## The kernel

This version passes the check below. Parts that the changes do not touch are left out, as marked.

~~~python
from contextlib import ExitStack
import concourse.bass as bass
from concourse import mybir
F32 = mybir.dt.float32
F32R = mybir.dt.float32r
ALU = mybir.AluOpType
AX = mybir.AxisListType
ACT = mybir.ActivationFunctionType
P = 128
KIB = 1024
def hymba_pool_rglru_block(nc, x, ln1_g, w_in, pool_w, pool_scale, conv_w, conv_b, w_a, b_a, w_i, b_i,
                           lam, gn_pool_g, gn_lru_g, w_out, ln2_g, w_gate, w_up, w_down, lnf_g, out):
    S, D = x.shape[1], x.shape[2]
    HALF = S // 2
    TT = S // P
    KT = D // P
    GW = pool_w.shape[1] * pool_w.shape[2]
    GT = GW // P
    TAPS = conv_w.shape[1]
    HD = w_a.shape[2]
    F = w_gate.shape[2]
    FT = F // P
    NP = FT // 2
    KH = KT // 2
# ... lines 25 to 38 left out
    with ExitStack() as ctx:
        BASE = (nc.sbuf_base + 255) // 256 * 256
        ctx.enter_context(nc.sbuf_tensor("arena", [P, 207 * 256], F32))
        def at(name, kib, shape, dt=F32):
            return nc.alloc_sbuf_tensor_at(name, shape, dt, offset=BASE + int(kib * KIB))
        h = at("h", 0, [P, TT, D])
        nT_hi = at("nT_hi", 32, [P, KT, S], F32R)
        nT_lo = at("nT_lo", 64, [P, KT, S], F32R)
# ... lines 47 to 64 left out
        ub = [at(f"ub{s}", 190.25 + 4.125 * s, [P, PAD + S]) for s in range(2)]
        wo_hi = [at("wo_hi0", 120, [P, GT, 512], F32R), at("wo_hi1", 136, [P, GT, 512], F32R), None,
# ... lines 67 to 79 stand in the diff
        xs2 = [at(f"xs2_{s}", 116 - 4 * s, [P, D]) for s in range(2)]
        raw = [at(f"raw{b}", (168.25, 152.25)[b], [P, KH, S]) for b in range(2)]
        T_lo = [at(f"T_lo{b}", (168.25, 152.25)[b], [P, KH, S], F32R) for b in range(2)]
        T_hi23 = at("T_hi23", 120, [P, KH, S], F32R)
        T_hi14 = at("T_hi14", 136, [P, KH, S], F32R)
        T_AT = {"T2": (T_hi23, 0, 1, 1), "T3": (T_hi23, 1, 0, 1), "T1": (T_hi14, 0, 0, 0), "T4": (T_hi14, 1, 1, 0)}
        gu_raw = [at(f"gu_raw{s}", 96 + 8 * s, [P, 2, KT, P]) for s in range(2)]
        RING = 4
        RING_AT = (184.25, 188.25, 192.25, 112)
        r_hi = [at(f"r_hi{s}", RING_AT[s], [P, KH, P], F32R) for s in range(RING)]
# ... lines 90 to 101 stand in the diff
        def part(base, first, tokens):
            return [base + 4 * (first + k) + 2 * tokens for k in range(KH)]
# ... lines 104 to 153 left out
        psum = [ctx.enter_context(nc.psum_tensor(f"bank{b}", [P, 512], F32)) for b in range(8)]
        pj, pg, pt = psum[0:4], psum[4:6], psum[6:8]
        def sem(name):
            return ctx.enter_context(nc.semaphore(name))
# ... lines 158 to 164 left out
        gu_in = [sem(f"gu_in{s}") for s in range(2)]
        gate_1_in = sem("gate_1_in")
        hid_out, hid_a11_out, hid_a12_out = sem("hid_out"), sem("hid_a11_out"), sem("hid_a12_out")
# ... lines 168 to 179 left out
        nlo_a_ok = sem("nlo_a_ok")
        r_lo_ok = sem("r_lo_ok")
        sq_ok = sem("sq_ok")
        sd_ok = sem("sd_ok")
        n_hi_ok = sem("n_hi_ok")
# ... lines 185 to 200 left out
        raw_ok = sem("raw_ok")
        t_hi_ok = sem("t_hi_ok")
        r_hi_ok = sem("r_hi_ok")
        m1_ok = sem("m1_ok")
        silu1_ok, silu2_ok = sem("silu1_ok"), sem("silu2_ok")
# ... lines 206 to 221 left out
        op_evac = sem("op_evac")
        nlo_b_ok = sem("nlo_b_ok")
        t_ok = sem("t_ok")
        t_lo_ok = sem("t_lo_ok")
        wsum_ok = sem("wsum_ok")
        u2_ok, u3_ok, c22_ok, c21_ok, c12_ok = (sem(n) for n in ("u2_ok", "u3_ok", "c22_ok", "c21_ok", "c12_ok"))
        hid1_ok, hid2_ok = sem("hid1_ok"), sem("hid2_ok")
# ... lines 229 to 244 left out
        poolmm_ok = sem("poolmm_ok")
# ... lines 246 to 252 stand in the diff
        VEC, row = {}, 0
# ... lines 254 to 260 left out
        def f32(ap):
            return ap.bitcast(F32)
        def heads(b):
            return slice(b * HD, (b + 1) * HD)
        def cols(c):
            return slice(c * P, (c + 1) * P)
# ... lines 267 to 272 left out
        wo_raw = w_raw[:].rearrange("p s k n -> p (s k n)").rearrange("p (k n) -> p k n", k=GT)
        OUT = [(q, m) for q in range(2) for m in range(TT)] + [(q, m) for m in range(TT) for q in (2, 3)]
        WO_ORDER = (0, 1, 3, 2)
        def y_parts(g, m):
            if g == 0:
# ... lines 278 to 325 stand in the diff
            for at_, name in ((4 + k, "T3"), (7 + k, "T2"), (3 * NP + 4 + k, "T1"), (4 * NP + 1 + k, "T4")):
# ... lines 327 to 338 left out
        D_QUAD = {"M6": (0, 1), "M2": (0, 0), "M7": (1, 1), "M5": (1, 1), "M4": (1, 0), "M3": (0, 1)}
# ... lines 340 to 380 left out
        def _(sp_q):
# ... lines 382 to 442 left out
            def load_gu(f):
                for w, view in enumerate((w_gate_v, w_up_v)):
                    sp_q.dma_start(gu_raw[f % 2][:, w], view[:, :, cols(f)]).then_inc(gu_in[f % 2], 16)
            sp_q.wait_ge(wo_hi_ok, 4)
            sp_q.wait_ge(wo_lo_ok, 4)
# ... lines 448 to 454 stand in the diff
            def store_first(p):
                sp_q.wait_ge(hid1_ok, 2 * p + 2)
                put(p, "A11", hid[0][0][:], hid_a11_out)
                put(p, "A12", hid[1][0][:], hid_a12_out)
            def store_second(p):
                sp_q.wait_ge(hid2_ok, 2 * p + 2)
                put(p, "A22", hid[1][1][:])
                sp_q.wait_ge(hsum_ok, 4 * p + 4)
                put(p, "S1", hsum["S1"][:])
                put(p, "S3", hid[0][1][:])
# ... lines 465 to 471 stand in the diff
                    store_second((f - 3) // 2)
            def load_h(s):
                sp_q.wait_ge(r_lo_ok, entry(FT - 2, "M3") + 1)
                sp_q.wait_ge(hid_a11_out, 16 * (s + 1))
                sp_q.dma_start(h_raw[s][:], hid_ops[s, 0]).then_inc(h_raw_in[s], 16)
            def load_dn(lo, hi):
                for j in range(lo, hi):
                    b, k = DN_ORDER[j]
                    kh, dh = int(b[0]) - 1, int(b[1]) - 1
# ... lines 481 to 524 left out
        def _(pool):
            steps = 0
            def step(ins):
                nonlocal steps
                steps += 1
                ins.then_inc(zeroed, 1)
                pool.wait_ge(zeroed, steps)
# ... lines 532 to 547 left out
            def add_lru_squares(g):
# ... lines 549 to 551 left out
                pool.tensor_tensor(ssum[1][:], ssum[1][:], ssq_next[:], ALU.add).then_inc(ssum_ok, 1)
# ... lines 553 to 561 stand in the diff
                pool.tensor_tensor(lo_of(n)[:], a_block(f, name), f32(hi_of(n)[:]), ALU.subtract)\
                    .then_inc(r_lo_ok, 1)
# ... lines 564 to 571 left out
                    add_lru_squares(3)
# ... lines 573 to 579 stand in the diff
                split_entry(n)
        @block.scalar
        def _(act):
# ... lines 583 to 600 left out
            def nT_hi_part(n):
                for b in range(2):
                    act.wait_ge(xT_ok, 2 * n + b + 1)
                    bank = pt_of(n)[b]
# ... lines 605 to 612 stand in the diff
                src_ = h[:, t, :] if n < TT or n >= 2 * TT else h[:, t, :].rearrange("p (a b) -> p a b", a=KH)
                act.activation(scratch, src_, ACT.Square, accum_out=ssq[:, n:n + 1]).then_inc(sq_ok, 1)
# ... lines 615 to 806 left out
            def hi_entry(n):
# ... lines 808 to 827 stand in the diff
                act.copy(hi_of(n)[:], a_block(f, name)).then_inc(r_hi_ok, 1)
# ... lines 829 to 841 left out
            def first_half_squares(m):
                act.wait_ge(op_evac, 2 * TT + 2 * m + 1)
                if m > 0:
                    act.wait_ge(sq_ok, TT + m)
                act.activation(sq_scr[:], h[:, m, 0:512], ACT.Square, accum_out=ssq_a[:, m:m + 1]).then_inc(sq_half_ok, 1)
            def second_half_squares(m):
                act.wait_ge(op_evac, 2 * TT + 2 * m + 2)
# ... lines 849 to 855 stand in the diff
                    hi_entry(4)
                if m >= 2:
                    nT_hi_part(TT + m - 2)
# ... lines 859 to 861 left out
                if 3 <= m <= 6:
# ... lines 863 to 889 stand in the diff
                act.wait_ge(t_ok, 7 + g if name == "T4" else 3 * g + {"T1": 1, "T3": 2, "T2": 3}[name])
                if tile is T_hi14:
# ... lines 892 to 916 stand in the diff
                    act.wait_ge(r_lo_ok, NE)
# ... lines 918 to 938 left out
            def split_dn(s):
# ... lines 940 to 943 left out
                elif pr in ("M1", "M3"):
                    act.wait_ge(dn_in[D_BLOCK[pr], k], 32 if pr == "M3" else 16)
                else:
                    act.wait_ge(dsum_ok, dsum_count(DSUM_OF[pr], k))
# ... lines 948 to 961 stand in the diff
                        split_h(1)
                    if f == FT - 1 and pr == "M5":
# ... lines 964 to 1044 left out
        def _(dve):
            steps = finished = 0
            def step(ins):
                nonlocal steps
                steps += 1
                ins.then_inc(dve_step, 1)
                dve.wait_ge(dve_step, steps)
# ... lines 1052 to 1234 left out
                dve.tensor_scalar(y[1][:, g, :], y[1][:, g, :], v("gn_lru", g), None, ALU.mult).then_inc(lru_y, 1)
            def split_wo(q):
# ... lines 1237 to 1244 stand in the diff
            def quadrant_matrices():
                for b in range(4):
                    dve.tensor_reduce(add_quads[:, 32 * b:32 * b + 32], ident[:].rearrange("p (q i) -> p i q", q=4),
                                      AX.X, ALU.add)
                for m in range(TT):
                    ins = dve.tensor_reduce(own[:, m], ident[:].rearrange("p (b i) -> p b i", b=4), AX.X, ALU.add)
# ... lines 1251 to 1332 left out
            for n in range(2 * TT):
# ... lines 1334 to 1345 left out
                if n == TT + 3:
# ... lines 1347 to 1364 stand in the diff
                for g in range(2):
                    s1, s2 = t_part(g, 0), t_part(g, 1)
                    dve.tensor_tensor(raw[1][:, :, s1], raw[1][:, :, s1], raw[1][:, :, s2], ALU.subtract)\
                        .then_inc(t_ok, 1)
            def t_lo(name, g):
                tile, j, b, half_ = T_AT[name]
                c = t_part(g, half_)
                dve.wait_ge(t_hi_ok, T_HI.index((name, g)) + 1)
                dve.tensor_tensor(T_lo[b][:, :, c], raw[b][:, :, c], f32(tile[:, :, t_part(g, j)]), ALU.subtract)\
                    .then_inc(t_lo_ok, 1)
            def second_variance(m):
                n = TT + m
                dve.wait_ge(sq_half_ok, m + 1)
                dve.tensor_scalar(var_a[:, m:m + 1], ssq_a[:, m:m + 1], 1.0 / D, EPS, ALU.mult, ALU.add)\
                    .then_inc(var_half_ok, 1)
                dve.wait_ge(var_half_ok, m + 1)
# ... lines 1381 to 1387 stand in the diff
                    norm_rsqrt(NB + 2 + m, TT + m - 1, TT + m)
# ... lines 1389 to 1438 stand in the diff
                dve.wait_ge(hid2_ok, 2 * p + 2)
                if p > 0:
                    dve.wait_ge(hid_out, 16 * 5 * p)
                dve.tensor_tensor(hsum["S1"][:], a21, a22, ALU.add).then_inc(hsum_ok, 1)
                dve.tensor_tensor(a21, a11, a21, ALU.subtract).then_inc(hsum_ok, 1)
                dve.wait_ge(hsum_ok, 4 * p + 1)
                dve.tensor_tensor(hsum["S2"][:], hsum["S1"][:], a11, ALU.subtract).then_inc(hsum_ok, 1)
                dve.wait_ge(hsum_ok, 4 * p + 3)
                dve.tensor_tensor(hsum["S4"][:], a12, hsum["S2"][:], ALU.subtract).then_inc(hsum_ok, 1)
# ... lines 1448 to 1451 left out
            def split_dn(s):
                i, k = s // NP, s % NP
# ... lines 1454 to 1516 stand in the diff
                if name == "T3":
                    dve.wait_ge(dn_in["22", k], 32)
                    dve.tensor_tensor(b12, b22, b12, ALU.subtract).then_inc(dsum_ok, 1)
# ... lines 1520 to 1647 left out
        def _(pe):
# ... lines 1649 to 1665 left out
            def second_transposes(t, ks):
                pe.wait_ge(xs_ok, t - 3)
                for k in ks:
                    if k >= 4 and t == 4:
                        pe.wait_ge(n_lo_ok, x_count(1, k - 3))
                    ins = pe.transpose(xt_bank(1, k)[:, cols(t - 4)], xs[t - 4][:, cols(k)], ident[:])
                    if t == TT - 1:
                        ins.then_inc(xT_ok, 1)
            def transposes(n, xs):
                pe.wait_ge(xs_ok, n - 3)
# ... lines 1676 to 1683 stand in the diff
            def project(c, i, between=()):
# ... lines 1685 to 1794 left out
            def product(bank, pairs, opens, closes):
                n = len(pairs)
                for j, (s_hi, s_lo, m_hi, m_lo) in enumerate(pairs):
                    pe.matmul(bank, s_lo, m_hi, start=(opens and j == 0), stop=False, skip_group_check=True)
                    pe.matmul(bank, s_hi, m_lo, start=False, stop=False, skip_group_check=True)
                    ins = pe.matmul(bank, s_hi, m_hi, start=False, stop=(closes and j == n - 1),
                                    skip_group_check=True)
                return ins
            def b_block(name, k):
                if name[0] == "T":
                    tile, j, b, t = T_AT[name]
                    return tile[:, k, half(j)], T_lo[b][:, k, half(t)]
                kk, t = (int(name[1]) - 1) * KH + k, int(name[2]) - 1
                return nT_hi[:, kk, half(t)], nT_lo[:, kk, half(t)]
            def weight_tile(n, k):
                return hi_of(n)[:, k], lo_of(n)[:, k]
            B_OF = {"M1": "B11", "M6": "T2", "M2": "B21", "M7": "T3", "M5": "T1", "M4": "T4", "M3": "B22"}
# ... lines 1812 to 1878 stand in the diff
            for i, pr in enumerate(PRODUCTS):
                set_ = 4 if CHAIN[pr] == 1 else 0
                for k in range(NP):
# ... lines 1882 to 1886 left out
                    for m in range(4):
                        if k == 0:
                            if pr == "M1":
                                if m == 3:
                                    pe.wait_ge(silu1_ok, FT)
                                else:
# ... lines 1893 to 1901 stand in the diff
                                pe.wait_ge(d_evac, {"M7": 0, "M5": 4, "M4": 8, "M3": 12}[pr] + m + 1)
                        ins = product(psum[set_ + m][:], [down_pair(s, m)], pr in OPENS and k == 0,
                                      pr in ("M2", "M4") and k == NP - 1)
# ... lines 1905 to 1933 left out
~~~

...

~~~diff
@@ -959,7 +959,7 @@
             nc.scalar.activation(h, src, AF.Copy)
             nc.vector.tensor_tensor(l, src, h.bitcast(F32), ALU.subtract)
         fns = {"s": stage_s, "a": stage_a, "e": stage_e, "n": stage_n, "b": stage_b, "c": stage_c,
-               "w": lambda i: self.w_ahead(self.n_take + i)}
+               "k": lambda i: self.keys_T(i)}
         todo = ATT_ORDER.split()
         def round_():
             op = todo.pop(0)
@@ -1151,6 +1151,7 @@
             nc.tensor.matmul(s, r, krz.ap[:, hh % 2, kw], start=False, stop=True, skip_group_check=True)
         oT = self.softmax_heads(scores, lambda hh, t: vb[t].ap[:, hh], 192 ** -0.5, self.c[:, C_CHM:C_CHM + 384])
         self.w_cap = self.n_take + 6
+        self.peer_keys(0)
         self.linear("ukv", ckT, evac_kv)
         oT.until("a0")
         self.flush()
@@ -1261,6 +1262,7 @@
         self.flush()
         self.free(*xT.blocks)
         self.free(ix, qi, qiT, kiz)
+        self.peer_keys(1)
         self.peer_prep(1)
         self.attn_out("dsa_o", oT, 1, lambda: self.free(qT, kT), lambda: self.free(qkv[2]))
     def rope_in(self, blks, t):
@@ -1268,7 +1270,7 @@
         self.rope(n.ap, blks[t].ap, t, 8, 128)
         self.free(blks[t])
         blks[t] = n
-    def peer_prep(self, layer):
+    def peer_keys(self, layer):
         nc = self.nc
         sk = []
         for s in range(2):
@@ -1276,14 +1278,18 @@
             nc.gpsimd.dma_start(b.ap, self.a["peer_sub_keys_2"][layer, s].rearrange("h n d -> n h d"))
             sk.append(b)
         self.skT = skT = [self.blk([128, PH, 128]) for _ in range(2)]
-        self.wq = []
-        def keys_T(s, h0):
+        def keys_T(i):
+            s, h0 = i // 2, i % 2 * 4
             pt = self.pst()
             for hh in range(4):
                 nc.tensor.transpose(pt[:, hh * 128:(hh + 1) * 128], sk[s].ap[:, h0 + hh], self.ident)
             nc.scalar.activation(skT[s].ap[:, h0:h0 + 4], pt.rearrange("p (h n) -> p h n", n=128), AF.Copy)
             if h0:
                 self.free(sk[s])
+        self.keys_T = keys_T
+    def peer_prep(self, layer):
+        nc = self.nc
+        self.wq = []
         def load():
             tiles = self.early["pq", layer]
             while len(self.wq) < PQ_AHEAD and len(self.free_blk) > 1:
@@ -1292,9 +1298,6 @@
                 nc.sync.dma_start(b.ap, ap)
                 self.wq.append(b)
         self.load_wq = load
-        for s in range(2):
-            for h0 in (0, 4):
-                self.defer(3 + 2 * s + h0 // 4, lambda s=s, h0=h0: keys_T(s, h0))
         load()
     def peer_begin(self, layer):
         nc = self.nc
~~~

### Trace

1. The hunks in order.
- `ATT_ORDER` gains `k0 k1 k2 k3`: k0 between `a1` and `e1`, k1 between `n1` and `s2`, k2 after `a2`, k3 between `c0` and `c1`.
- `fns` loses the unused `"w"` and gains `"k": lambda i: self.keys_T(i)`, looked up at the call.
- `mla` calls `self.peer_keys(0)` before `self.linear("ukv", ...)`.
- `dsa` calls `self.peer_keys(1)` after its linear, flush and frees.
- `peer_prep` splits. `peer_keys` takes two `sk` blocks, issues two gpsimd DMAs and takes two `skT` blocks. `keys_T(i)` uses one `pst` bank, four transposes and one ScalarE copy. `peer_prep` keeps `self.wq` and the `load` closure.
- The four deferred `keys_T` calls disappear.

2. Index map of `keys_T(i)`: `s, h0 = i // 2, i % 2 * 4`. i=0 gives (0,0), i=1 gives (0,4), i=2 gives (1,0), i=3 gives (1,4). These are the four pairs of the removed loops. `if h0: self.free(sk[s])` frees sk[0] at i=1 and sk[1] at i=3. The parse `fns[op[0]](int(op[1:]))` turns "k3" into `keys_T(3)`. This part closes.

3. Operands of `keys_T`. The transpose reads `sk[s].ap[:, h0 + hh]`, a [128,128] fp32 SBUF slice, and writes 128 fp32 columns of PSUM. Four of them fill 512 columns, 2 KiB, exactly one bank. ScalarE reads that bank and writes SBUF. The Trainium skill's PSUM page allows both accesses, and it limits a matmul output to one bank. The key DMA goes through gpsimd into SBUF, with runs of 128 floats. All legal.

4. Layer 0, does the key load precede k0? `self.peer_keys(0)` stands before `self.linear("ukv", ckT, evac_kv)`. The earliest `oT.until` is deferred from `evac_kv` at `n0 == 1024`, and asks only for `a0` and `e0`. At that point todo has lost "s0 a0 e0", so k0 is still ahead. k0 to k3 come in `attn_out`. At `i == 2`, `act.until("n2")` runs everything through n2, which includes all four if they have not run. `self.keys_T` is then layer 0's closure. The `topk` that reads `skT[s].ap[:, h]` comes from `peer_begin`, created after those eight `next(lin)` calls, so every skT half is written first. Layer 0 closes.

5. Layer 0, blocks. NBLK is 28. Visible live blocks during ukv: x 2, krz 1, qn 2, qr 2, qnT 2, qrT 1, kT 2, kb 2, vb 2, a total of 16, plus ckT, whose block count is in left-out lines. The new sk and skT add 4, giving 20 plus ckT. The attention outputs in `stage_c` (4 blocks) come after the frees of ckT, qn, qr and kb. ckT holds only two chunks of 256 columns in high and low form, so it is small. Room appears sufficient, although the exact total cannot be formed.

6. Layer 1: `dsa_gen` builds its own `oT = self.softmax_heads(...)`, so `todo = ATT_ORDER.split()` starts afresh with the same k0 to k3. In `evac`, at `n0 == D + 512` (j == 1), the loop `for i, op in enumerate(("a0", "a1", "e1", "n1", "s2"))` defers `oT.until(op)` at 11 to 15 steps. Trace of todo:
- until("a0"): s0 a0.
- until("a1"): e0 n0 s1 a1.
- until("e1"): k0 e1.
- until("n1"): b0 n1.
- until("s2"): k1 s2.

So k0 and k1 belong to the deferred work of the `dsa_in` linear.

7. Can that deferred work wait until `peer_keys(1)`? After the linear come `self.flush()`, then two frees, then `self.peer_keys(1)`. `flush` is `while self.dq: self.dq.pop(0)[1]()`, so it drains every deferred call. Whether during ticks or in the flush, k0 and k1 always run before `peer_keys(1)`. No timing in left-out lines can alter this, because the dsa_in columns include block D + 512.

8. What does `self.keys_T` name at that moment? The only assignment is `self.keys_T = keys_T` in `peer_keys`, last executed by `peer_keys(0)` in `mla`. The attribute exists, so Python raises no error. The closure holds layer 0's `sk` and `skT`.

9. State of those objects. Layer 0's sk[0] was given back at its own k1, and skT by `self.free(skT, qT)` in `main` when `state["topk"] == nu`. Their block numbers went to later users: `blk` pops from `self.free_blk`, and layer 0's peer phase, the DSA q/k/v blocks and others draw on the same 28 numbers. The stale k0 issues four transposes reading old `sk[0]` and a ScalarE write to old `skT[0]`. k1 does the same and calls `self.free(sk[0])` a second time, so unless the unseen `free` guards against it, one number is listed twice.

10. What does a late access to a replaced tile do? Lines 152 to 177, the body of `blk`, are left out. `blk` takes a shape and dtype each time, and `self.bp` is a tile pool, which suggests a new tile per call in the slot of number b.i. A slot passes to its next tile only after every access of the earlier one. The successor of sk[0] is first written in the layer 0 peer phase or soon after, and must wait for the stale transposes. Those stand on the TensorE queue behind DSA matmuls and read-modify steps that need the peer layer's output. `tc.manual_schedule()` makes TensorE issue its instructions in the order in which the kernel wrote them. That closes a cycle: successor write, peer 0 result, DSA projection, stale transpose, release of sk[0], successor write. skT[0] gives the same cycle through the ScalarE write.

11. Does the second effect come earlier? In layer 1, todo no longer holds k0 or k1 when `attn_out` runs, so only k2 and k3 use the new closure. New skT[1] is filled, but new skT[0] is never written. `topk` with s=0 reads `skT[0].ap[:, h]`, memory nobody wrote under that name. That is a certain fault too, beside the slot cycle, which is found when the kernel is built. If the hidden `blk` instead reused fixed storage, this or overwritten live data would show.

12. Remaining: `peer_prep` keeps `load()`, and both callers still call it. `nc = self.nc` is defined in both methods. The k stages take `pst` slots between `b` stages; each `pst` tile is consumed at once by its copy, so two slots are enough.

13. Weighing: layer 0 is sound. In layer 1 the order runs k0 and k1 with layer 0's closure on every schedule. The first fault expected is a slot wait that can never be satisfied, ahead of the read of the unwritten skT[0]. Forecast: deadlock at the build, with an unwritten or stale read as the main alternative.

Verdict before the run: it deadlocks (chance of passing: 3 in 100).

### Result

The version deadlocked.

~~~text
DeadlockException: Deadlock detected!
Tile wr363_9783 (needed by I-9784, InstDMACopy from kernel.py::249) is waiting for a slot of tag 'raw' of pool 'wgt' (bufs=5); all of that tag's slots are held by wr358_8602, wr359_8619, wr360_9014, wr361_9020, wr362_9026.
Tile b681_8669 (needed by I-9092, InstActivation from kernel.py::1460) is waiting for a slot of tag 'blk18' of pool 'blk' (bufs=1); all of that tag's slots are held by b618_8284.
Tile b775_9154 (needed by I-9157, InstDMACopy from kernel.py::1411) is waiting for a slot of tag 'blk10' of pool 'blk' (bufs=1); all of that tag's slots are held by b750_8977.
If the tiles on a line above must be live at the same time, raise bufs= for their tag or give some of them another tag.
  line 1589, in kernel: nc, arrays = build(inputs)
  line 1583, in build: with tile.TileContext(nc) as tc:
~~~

What to produce ->
The response should be the listing above, limited to the lines between the one holding "DeadlockException: Deadlock detected!" and the one holding "If the tiles", inclusive, reproduced exactly.

Output of the task ->
DeadlockException: Deadlock detected!
Tile wr363_9783 (needed by I-9784, InstDMACopy from kernel.py::249) is waiting for a slot of tag 'raw' of pool 'wgt' (bufs=5); all of that tag's slots are held by wr358_8602, wr359_8619, wr360_9014, wr361_9020, wr362_9026.
Tile b681_8669 (needed by I-9092, InstActivation from kernel.py::1460) is waiting for a slot of tag 'blk18' of pool 'blk' (bufs=1); all of that tag's slots are held by b618_8284.
Tile b775_9154 (needed by I-9157, InstDMACopy from kernel.py::1411) is waiting for a slot of tag 'blk10' of pool 'blk' (bufs=1); all of that tag's slots are held by b750_8977.
If the tiles on a line above must be live at the same time, raise bufs= for their tag or give some of them another tag.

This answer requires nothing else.